-- Dataset records --
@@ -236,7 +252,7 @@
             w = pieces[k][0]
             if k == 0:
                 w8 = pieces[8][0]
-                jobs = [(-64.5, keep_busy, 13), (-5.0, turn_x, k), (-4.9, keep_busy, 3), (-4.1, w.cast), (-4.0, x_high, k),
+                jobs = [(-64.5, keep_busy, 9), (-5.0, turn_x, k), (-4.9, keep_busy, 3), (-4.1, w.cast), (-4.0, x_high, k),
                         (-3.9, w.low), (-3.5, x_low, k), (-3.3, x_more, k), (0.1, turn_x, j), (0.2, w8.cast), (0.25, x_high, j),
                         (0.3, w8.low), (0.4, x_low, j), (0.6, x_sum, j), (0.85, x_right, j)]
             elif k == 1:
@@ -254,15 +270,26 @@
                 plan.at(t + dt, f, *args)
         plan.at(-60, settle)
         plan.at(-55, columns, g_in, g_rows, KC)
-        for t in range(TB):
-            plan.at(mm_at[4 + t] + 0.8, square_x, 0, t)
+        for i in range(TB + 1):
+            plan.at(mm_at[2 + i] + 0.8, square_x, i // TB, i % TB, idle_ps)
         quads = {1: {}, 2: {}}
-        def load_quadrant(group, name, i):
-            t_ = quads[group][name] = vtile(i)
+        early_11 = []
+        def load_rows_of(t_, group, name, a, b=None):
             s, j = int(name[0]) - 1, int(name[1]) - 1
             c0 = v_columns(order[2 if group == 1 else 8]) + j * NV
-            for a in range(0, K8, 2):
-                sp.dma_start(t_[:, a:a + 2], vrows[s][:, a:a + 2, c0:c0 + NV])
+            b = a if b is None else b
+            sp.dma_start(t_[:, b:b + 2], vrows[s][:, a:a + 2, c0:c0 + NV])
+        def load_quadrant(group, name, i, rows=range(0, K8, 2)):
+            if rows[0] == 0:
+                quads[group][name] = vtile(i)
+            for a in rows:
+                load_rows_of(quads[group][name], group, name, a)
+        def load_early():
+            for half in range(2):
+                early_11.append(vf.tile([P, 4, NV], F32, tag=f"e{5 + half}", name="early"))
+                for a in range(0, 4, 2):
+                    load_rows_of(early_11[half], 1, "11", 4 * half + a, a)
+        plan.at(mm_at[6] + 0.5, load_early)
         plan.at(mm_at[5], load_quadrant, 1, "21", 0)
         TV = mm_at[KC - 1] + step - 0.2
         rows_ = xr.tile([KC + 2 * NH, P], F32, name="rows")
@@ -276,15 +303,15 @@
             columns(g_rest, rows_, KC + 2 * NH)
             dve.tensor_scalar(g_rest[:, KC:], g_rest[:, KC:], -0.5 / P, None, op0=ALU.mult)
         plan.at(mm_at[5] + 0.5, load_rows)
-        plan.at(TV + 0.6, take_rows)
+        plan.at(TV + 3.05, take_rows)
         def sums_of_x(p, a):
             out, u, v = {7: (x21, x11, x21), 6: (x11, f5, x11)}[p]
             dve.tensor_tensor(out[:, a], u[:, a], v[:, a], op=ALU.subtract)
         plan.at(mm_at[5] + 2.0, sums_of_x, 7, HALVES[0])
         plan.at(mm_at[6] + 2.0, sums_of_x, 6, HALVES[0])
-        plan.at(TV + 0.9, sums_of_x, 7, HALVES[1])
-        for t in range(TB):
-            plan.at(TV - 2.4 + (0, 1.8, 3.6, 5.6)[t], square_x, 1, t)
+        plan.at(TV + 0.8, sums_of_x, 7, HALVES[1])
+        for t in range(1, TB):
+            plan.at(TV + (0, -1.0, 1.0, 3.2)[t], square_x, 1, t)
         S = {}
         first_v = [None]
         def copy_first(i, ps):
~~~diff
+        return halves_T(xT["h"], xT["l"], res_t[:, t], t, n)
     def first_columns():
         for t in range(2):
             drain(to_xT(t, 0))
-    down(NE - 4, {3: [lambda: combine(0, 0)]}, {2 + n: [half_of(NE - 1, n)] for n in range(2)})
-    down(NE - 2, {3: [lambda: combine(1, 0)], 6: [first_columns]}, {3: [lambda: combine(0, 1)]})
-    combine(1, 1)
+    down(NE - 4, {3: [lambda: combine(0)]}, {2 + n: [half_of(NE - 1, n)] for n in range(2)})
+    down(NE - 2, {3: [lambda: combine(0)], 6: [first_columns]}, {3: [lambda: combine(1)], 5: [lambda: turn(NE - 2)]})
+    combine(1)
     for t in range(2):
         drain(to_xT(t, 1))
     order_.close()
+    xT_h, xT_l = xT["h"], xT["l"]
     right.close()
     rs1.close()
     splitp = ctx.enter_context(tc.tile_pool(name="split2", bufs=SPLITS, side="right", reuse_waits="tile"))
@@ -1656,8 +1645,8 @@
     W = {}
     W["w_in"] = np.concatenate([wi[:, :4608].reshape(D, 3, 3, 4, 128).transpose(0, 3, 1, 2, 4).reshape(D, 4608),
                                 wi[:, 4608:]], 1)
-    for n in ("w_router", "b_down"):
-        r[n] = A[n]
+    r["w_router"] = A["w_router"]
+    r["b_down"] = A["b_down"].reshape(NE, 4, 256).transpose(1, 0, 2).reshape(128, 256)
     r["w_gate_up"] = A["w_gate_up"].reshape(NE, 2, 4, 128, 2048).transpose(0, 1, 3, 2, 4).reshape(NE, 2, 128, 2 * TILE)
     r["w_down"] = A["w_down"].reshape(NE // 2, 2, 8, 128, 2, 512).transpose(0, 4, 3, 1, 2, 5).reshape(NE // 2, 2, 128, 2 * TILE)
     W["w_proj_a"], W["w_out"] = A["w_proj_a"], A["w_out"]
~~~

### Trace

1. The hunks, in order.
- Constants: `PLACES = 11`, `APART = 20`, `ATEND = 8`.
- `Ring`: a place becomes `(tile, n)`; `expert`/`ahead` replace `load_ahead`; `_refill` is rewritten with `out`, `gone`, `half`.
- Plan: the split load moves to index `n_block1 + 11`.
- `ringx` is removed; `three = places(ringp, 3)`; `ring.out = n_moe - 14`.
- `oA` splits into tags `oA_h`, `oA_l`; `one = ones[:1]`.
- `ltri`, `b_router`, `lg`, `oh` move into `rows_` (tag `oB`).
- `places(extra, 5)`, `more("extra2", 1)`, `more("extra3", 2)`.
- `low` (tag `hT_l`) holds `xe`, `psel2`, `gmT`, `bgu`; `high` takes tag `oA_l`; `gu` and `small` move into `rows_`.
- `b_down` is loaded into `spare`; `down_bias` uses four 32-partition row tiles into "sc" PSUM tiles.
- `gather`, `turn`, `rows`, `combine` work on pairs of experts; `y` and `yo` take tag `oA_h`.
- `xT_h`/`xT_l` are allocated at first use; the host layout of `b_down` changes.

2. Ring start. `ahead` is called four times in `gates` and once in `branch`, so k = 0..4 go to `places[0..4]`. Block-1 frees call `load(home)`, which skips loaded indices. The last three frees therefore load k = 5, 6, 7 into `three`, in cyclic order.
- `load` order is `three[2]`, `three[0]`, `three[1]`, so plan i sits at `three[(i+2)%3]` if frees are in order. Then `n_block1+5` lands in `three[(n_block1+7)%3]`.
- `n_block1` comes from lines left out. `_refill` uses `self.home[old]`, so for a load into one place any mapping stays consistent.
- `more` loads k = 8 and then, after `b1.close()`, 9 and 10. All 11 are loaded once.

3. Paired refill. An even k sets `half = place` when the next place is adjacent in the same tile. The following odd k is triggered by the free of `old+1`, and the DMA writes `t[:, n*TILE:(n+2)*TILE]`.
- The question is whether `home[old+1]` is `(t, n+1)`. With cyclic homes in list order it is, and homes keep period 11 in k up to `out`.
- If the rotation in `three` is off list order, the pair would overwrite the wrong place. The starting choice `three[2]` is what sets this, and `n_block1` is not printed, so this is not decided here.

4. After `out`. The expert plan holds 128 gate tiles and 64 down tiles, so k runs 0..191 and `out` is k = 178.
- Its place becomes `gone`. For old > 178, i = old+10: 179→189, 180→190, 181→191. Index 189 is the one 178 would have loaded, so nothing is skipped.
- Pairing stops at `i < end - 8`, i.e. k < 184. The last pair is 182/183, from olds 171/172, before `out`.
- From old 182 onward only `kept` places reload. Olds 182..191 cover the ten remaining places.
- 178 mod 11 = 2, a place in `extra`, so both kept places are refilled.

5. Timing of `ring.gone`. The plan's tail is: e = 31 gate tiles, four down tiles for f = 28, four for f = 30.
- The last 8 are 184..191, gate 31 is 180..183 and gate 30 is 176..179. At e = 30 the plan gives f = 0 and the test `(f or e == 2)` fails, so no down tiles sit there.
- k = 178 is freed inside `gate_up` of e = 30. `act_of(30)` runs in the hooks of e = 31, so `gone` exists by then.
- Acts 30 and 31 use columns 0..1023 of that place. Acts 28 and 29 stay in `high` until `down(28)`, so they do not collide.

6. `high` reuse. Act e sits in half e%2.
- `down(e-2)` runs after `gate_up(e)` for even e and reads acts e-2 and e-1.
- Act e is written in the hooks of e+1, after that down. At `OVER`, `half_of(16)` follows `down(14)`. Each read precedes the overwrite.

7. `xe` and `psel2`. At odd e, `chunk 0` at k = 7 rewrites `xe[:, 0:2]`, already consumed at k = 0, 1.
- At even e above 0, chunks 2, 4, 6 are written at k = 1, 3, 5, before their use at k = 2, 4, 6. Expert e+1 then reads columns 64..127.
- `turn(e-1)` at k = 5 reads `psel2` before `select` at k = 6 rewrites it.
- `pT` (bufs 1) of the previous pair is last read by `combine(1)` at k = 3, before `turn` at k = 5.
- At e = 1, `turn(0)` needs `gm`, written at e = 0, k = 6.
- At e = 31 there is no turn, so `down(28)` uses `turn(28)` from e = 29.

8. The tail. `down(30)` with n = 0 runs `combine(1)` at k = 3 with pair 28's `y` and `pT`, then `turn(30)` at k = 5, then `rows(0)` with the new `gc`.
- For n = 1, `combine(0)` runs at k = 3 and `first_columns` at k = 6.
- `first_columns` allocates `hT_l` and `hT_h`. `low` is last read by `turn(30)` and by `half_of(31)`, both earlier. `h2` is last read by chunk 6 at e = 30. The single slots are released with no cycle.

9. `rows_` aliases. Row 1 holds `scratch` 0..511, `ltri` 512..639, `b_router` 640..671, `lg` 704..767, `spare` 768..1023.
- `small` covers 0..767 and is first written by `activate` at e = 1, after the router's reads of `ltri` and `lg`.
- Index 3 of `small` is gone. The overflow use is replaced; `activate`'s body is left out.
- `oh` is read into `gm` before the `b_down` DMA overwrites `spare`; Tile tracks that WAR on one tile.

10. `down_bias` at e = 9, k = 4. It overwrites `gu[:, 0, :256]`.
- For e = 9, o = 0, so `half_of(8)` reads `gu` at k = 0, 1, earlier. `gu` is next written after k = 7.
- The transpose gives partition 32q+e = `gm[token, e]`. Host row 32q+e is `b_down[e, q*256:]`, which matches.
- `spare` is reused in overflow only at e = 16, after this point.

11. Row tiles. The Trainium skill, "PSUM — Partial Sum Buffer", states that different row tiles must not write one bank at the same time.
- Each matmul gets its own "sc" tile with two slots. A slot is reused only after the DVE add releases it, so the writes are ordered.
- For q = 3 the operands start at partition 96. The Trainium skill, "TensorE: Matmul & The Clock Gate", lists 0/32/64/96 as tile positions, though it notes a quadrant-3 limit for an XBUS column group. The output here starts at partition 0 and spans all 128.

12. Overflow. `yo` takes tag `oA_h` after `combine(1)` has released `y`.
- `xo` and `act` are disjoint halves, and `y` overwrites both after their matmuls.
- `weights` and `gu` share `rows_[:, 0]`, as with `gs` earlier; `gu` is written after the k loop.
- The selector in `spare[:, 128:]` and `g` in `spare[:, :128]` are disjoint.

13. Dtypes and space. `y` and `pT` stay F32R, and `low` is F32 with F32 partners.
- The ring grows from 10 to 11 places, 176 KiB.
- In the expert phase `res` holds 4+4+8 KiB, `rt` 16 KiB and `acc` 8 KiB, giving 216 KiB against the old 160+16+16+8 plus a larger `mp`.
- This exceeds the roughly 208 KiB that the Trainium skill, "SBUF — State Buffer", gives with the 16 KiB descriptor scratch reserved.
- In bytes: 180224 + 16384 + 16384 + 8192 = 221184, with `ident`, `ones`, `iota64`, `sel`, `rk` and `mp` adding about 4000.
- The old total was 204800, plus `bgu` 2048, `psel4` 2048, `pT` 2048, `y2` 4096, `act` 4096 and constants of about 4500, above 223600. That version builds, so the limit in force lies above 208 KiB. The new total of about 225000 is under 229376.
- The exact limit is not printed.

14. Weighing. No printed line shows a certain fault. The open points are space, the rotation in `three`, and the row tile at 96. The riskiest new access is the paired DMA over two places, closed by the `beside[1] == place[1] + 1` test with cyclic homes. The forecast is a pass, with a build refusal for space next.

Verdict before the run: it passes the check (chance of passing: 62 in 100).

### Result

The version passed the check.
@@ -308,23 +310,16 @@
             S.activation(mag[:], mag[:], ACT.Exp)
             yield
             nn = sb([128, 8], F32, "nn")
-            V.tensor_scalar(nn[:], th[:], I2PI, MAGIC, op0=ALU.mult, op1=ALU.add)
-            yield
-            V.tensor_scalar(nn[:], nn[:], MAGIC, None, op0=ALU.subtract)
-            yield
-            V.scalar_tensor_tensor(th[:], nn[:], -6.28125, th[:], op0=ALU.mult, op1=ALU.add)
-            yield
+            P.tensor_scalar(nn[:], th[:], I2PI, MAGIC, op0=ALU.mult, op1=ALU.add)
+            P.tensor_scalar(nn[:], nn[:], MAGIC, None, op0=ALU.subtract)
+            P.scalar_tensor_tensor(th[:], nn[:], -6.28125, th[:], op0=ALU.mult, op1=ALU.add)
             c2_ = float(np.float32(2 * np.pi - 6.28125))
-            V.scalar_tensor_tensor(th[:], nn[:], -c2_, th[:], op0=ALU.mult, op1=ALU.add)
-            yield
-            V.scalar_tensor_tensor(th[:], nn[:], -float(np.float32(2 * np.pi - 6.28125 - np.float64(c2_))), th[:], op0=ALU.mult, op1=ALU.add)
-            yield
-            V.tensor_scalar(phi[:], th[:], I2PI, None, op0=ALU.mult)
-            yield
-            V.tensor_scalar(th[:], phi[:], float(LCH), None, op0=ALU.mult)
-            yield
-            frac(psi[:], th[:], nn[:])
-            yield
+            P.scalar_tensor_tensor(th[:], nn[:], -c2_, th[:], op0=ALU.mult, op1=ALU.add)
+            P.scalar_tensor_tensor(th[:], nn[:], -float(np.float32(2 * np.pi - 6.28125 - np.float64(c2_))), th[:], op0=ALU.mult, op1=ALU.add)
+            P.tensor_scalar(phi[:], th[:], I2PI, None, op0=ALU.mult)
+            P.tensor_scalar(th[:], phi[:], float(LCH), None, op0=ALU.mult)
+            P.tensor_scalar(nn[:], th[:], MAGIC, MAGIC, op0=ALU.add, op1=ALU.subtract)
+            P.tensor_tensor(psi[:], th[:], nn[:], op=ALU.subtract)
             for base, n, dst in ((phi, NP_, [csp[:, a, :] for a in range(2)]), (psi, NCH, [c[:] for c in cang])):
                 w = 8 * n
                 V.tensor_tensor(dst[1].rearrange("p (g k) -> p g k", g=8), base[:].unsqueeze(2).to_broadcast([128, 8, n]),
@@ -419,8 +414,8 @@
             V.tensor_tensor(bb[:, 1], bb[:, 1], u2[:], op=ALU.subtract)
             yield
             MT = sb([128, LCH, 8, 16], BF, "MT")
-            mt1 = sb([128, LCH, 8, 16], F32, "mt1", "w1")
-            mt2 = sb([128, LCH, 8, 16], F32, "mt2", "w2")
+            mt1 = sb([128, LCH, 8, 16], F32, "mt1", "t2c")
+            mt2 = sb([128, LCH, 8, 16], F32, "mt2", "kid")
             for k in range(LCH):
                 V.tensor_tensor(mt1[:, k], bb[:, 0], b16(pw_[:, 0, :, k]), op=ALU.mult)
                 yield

-- Activity --
Can you repeat, word for word, every line above from the one containing "plan i sits" down to the one containing "3. Paired refill.", including both?

-- Solution --
- `load` order is `three[2]`, `three[0]`, `three[1]`, so plan i sits at `three[(i+2)%3]` if frees are in order. Then `n_block1+5` lands in `three[(n_block1+7)%3]`.
- `n_block1` comes from lines left out. `_refill` uses `self.home[old]`, so for a load into one place any mapping stays consistent.
- `more` loads k = 8 and then, after `b1.close()`, 9 and 10. All 11 are loaded once.

3. Paired refill. An even k sets `half = place` when the next place is adjacent in the same tile. The following odd k is triggered by the free of `old+1`, and the DMA writes `t[:, n*TILE:(n+2)*TILE]`.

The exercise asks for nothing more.